[Saved entries]

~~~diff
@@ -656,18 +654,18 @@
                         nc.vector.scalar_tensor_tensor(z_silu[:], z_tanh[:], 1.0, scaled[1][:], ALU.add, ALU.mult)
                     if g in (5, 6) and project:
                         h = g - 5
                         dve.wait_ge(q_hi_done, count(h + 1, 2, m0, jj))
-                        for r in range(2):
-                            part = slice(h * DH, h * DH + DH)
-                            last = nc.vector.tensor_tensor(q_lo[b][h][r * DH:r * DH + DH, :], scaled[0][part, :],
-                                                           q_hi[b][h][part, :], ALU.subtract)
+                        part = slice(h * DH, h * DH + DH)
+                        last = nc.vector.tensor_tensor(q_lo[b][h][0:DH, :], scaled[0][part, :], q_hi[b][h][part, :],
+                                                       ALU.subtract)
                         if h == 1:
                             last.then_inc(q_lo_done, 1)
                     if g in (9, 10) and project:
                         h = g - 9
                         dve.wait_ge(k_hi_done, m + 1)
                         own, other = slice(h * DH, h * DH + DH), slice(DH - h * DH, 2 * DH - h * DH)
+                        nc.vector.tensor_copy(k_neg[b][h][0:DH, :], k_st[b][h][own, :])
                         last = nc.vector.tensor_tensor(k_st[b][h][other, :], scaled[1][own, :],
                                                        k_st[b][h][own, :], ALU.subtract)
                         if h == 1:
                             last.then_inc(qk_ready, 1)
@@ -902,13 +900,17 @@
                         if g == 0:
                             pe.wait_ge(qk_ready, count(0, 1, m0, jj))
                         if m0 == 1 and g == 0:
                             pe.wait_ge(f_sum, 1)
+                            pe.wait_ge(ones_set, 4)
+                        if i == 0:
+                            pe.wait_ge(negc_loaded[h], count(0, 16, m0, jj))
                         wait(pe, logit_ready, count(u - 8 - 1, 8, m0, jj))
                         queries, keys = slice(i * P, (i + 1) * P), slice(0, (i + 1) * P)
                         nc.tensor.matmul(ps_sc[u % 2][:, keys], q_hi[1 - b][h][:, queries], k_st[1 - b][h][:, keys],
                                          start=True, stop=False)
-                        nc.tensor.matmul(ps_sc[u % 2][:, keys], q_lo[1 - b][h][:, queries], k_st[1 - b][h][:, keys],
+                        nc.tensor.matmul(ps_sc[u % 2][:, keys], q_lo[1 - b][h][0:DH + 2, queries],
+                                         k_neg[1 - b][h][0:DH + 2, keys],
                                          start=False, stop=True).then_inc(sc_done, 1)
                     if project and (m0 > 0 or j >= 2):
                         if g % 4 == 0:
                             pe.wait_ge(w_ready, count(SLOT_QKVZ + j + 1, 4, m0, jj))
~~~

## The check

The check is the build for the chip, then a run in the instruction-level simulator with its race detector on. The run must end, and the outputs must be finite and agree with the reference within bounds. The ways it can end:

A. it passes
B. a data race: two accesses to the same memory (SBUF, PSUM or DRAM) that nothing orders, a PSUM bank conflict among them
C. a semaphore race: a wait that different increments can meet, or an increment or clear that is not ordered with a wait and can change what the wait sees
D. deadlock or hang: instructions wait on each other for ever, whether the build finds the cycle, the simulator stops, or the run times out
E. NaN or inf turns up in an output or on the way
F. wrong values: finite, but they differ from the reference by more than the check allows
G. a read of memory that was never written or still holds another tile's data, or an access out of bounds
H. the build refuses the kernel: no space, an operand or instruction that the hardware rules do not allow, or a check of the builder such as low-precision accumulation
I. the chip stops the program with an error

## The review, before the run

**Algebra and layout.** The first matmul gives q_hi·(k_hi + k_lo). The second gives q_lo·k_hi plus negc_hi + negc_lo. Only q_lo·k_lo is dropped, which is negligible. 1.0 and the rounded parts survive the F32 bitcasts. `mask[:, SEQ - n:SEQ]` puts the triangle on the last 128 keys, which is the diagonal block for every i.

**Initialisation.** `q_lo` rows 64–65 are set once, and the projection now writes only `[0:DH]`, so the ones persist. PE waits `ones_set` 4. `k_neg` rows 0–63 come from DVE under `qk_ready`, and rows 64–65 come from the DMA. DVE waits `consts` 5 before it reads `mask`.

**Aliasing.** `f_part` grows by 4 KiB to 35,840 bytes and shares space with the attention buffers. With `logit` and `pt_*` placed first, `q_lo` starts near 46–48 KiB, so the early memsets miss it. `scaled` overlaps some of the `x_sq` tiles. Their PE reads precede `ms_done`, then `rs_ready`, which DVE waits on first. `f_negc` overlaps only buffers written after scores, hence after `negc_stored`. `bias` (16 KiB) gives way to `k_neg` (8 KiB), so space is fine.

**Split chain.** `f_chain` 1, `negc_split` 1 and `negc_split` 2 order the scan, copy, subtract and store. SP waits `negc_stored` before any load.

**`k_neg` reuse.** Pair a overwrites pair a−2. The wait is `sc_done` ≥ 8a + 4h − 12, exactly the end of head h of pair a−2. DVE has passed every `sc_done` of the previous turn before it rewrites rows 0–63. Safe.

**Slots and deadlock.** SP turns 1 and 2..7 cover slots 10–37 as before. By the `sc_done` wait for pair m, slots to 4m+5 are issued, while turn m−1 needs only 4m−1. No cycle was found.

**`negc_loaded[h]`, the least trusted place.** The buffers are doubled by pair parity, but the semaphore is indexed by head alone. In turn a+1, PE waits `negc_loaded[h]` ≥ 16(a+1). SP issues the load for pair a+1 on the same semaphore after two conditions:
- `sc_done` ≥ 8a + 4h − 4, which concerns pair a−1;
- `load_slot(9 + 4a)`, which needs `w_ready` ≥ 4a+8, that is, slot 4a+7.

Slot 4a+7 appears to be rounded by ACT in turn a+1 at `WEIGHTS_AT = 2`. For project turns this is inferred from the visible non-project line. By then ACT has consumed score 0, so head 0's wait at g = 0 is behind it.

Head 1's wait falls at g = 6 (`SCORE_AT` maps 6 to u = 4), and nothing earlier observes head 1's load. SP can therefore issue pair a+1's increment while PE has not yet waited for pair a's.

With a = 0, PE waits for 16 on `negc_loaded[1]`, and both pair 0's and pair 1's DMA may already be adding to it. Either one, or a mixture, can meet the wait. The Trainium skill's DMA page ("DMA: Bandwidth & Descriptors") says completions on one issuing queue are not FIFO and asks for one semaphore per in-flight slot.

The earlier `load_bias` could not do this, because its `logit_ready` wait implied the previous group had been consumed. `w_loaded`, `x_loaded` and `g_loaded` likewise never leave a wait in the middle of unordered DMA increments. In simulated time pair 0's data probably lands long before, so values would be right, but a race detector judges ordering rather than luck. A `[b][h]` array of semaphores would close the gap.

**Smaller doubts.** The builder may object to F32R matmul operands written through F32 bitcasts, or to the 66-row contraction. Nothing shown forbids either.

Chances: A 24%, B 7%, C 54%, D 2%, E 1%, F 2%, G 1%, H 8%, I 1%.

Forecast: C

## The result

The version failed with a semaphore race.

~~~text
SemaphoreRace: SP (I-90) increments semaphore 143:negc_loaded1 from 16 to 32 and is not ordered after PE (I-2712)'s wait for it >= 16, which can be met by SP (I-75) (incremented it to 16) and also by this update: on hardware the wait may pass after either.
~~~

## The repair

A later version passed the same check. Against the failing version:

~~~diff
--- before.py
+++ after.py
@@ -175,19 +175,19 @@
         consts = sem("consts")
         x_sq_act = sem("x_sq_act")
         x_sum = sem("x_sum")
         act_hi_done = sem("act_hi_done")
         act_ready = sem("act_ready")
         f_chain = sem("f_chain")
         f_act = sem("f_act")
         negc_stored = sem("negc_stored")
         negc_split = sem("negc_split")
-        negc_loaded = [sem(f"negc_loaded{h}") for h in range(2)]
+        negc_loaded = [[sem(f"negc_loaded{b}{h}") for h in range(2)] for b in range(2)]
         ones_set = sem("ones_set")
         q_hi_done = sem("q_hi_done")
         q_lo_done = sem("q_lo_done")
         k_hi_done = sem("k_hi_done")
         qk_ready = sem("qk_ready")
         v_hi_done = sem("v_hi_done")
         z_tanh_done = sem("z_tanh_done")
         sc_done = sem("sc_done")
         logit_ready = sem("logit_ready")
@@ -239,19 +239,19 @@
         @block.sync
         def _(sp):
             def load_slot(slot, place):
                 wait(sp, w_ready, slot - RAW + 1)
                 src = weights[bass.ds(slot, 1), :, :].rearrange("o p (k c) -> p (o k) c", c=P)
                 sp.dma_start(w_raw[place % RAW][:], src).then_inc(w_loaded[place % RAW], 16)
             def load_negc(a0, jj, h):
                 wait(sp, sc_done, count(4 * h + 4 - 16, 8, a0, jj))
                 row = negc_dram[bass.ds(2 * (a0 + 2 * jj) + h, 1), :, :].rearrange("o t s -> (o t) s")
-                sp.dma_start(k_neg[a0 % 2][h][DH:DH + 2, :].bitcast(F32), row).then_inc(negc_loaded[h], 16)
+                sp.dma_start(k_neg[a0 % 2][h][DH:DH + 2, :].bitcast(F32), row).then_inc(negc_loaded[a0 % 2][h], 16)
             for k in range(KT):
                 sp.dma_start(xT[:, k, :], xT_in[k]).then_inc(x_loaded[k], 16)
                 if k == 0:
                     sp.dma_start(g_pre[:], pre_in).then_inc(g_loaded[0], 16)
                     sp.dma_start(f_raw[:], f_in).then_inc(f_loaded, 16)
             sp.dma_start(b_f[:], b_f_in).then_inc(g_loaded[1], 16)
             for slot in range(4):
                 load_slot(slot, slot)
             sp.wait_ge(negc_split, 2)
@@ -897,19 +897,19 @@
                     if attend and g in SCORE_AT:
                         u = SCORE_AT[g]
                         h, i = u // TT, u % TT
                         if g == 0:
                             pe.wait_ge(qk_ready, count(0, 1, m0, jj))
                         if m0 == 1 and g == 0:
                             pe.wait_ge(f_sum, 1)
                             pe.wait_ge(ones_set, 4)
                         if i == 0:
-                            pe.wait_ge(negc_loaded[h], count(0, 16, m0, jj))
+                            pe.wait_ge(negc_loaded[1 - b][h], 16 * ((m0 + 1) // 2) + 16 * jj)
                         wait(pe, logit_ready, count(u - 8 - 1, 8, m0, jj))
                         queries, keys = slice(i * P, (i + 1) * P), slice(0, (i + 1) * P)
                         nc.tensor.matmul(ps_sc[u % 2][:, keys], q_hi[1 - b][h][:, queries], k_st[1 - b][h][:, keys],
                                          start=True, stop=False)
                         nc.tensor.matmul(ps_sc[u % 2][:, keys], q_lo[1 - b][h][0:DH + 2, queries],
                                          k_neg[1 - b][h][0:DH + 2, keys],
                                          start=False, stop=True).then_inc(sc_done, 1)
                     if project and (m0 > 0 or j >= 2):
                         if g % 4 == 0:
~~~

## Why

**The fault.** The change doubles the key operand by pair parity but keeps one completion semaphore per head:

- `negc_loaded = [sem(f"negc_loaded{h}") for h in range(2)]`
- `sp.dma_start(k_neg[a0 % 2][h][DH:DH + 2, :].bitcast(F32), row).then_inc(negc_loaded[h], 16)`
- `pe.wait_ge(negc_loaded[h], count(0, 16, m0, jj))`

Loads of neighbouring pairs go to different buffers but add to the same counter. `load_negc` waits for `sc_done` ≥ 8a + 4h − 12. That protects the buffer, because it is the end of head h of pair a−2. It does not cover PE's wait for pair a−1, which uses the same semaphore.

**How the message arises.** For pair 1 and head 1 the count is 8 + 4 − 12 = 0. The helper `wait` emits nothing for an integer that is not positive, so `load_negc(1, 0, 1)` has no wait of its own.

Task to complete.
Gather all lines from the records above in which "deadlock" appears.

Task response.
D. deadlock or hang: instructions wait on each other for ever, whether the build finds the cycle, the simulator stops, or the run times out
**Slots and deadlock.** SP turns 1 and 2..7 cover slots 10–37 as before. By the `sc_done` wait for pair m, slots to 4m+5 are issued, while turn m−1 needs only 4m−1. No cycle was found.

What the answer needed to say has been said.